◆ Data under study ◆

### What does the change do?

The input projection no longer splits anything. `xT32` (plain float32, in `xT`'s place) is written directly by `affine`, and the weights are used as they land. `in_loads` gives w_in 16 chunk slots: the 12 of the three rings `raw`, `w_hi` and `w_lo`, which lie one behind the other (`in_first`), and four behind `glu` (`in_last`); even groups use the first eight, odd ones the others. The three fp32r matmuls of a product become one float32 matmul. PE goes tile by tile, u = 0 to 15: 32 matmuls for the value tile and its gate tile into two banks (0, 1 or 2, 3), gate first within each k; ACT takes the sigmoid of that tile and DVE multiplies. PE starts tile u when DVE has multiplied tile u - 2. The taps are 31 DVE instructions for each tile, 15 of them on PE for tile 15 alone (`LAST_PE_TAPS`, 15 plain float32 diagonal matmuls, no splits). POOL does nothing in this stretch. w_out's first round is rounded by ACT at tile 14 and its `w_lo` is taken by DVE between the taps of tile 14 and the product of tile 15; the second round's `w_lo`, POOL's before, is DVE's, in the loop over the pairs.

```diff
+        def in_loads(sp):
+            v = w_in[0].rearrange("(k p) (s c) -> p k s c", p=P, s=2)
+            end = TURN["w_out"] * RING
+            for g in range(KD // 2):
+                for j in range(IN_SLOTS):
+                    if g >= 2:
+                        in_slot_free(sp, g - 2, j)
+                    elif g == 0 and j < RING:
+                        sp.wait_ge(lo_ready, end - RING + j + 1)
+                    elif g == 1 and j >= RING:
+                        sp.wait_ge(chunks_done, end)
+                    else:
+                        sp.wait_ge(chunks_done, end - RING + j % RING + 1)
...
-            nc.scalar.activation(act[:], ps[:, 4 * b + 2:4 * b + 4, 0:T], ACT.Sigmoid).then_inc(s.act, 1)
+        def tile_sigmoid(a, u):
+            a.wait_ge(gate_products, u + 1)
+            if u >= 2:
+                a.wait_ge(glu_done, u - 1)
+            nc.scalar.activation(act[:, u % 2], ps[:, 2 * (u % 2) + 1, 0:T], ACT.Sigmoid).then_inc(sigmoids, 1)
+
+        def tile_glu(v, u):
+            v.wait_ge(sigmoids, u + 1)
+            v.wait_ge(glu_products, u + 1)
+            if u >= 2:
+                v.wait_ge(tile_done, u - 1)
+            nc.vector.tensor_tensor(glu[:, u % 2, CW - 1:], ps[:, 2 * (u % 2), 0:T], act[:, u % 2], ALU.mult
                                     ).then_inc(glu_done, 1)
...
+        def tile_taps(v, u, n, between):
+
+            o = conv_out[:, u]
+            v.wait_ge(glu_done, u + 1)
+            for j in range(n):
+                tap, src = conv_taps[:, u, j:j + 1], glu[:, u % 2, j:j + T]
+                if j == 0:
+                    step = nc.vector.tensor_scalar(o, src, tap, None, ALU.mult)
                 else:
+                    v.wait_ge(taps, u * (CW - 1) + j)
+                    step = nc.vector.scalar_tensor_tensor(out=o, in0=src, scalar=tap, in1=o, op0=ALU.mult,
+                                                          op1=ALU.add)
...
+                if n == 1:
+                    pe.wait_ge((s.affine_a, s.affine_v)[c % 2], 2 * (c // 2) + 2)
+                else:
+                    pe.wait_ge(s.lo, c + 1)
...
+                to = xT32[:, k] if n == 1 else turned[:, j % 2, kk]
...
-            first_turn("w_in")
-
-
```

◆ What you have to do ◆
Using the data above, repeat every line exactly.

◆ Answer to this exercise ◆
### What does the change do?

The input projection no longer splits anything. `xT32` (plain float32, in `xT`'s place) is written directly by `affine`, and the weights are used as they land. `in_loads` gives w_in 16 chunk slots: the 12 of the three rings `raw`, `w_hi` and `w_lo`, which lie one behind the other (`in_first`), and four behind `glu` (`in_last`); even groups use the first eight, odd ones the others. The three fp32r matmuls of a product become one float32 matmul. PE goes tile by tile, u = 0 to 15: 32 matmuls for the value tile and its gate tile into two banks (0, 1 or 2, 3), gate first within each k; ACT takes the sigmoid of that tile and DVE multiplies. PE starts tile u when DVE has multiplied tile u - 2. The taps are 31 DVE instructions for each tile, 15 of them on PE for tile 15 alone (`LAST_PE_TAPS`, 15 plain float32 diagonal matmuls, no splits). POOL does nothing in this stretch. w_out's first round is rounded by ACT at tile 14 and its `w_lo` is taken by DVE between the taps of tile 14 and the product of tile 15; the second round's `w_lo`, POOL's before, is DVE's, in the loop over the pairs.

```diff
+        def in_loads(sp):
+            v = w_in[0].rearrange("(k p) (s c) -> p k s c", p=P, s=2)
+            end = TURN["w_out"] * RING
+            for g in range(KD // 2):
+                for j in range(IN_SLOTS):
+                    if g >= 2:
+                        in_slot_free(sp, g - 2, j)
+                    elif g == 0 and j < RING:
+                        sp.wait_ge(lo_ready, end - RING + j + 1)
+                    elif g == 1 and j >= RING:
+                        sp.wait_ge(chunks_done, end)
+                    else:
+                        sp.wait_ge(chunks_done, end - RING + j % RING + 1)
...
-            nc.scalar.activation(act[:], ps[:, 4 * b + 2:4 * b + 4, 0:T], ACT.Sigmoid).then_inc(s.act, 1)
+        def tile_sigmoid(a, u):
+            a.wait_ge(gate_products, u + 1)
+            if u >= 2:
+                a.wait_ge(glu_done, u - 1)
+            nc.scalar.activation(act[:, u % 2], ps[:, 2 * (u % 2) + 1, 0:T], ACT.Sigmoid).then_inc(sigmoids, 1)
+
+        def tile_glu(v, u):
+            v.wait_ge(sigmoids, u + 1)
+            v.wait_ge(glu_products, u + 1)
+            if u >= 2:
+                v.wait_ge(tile_done, u - 1)
+            nc.vector.tensor_tensor(glu[:, u % 2, CW - 1:], ps[:, 2 * (u % 2), 0:T], act[:, u % 2], ALU.mult
                                     ).then_inc(glu_done, 1)
...
+        def tile_taps(v, u, n, between):
+
+            o = conv_out[:, u]
+            v.wait_ge(glu_done, u + 1)
+            for j in range(n):
+                tap, src = conv_taps[:, u, j:j + 1], glu[:, u % 2, j:j + T]
+                if j == 0:
+                    step = nc.vector.tensor_scalar(o, src, tap, None, ALU.mult)
                 else:
+                    v.wait_ge(taps, u * (CW - 1) + j)
+                    step = nc.vector.scalar_tensor_tensor(out=o, in0=src, scalar=tap, in1=o, op0=ALU.mult,
+                                                          op1=ALU.add)
...
+                if n == 1:
+                    pe.wait_ge((s.affine_a, s.affine_v)[c % 2], 2 * (c // 2) + 2)
+                else:
+                    pe.wait_ge(s.lo, c + 1)
...
+                to = xT32[:, k] if n == 1 else turned[:, j % 2, kk]
...
-            first_turn("w_in")
-
-
```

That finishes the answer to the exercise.